╭─ DATA FOR PROCESSING

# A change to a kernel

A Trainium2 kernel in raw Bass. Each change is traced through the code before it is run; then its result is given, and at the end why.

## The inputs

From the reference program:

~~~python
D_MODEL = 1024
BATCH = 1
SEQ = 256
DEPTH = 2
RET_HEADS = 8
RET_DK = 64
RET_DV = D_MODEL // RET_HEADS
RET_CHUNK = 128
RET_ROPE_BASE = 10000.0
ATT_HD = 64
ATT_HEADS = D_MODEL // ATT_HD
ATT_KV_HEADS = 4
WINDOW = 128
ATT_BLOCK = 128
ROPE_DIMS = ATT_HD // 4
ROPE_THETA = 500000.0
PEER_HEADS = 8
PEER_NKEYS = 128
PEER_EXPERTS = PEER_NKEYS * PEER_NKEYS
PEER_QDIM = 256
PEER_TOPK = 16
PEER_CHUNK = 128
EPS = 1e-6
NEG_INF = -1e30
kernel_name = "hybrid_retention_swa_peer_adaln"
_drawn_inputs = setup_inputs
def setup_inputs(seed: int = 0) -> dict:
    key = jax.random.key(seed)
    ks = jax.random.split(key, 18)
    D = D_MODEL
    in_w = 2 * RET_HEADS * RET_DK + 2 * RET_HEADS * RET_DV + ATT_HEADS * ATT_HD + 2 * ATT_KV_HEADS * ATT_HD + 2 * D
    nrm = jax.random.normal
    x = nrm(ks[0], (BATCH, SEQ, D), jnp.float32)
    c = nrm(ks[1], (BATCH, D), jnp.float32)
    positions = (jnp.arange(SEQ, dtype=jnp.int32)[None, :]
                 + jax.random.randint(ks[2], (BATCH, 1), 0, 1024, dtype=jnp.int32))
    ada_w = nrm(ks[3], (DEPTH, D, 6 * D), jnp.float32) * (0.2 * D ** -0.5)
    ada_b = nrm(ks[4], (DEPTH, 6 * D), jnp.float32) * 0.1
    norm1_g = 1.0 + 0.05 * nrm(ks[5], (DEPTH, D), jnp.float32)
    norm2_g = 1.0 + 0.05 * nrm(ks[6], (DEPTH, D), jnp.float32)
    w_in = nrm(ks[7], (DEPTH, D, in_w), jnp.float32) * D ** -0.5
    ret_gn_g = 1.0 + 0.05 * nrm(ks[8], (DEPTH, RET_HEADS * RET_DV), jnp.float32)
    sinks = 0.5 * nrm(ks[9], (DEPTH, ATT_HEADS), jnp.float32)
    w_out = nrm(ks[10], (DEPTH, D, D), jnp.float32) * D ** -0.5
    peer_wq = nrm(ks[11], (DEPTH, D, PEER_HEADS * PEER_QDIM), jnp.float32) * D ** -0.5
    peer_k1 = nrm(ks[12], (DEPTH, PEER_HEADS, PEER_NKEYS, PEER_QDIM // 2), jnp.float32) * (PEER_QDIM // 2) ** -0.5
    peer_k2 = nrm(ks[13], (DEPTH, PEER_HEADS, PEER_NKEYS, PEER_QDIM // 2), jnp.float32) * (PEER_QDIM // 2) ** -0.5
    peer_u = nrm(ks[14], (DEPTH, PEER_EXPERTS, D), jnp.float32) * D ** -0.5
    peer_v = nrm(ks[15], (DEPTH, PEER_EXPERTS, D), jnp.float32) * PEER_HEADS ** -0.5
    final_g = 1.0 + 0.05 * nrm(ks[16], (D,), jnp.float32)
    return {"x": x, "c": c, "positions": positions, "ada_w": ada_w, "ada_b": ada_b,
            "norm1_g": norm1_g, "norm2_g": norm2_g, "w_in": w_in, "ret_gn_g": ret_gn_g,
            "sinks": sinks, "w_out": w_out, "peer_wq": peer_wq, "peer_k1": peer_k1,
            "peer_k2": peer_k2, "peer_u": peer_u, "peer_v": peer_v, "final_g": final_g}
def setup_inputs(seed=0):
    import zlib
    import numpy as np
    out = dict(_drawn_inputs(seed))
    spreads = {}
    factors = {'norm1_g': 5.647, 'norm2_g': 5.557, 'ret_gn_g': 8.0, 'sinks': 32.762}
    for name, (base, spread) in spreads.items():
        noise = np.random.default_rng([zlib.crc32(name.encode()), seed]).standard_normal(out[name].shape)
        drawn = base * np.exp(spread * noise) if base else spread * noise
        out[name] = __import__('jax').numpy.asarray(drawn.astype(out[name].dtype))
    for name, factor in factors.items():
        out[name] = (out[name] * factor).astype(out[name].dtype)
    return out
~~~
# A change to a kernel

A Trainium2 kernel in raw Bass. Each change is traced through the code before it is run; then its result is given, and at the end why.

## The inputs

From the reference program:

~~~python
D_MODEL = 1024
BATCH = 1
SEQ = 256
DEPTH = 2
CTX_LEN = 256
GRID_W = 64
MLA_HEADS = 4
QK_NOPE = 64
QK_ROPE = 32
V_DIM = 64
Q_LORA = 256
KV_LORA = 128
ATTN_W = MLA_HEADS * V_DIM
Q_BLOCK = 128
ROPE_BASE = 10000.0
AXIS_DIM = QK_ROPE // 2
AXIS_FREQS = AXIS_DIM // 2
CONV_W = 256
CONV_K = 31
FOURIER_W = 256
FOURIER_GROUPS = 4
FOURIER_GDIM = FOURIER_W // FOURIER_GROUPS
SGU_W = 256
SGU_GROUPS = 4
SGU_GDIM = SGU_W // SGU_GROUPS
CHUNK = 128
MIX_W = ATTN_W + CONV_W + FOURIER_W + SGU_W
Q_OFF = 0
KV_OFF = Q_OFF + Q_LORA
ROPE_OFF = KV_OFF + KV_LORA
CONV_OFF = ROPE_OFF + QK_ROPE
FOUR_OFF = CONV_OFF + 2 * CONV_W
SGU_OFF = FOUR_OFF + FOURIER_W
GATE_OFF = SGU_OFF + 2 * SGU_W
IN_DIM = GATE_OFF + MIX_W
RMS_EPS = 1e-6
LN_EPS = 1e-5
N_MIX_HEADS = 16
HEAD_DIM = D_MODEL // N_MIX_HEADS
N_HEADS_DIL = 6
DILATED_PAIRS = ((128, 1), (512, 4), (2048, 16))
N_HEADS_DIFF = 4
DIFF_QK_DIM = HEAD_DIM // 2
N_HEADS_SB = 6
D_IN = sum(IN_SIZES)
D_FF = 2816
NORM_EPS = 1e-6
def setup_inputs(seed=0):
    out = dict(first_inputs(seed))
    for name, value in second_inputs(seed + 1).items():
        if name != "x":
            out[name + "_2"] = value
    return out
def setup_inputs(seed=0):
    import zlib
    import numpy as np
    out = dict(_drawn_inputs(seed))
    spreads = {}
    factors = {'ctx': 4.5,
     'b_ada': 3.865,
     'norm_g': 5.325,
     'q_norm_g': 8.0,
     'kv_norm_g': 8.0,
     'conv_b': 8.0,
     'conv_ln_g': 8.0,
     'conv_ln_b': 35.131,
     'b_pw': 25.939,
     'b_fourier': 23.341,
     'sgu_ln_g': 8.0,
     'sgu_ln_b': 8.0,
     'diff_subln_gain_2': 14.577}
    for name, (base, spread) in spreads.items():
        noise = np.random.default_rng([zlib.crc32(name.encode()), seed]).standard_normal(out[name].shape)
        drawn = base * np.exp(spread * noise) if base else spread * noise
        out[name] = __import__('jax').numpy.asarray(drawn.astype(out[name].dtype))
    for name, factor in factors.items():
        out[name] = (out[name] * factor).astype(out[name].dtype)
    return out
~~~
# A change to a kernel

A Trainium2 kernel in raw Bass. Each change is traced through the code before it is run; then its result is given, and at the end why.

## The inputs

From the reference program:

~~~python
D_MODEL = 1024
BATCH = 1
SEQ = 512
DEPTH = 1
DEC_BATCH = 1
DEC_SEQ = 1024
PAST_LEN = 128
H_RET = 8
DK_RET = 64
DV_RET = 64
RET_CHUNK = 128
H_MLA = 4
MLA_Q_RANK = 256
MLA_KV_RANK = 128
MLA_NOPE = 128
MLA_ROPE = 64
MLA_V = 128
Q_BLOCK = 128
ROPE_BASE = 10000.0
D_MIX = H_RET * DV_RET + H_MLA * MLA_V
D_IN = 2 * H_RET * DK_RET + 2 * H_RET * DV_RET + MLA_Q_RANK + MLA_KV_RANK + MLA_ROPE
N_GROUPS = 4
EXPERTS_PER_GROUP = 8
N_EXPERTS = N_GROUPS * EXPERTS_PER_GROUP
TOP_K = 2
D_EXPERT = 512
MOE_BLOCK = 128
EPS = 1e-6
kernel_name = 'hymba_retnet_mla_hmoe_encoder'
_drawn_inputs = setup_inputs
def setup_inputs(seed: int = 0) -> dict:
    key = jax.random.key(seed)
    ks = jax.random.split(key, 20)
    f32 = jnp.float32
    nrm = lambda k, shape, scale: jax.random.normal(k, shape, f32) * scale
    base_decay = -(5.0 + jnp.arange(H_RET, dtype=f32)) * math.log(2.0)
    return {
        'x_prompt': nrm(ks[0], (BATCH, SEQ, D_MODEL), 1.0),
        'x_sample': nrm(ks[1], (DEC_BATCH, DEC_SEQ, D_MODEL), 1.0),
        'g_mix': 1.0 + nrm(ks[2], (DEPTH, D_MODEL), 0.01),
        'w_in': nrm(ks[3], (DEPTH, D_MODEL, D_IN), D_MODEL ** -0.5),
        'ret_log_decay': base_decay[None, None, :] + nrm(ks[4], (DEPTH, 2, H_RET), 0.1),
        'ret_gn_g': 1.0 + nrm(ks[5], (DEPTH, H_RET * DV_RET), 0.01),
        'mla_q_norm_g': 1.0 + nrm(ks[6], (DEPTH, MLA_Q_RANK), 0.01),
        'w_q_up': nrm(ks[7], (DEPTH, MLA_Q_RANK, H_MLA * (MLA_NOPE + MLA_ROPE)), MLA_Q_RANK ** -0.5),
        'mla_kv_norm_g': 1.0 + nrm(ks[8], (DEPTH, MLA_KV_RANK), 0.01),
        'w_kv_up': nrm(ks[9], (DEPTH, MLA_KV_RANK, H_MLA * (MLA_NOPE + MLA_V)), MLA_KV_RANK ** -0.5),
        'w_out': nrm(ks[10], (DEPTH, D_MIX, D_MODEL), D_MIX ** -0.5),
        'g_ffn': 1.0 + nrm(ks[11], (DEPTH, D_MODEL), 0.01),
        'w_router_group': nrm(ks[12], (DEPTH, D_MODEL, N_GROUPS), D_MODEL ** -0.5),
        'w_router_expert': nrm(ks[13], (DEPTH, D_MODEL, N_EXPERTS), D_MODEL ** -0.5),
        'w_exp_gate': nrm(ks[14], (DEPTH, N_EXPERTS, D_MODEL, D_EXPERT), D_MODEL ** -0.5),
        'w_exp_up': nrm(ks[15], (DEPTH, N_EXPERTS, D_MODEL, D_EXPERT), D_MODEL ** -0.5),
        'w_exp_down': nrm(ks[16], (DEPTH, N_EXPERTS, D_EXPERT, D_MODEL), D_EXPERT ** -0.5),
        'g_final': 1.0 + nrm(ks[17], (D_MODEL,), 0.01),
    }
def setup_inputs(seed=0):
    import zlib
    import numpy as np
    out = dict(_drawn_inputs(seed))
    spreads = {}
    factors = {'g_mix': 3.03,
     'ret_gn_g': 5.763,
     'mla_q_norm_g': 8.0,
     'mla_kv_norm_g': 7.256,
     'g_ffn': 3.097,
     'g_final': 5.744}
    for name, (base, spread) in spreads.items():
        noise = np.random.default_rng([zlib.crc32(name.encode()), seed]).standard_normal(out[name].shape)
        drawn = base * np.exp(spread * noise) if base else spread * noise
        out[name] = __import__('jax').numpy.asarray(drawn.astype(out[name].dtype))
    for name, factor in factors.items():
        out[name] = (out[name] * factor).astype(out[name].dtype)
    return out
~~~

╰─

REQUIRED ACTION: What you return should be the lines from the beginning of the records through the one that contains "PEER_TOPK = 16", repeated exactly and with no additions.

RESULT FOR THIS EXERCISE:
# A change to a kernel

A Trainium2 kernel in raw Bass. Each change is traced through the code before it is run; then its result is given, and at the end why.

## The inputs

From the reference program:

~~~python
D_MODEL = 1024
BATCH = 1
SEQ = 256
DEPTH = 2
RET_HEADS = 8
RET_DK = 64
RET_DV = D_MODEL // RET_HEADS
RET_CHUNK = 128
RET_ROPE_BASE = 10000.0
ATT_HD = 64
ATT_HEADS = D_MODEL // ATT_HD
ATT_KV_HEADS = 4
WINDOW = 128
ATT_BLOCK = 128
ROPE_DIMS = ATT_HD // 4
ROPE_THETA = 500000.0
PEER_HEADS = 8
PEER_NKEYS = 128
PEER_EXPERTS = PEER_NKEYS * PEER_NKEYS
PEER_QDIM = 256
PEER_TOPK = 16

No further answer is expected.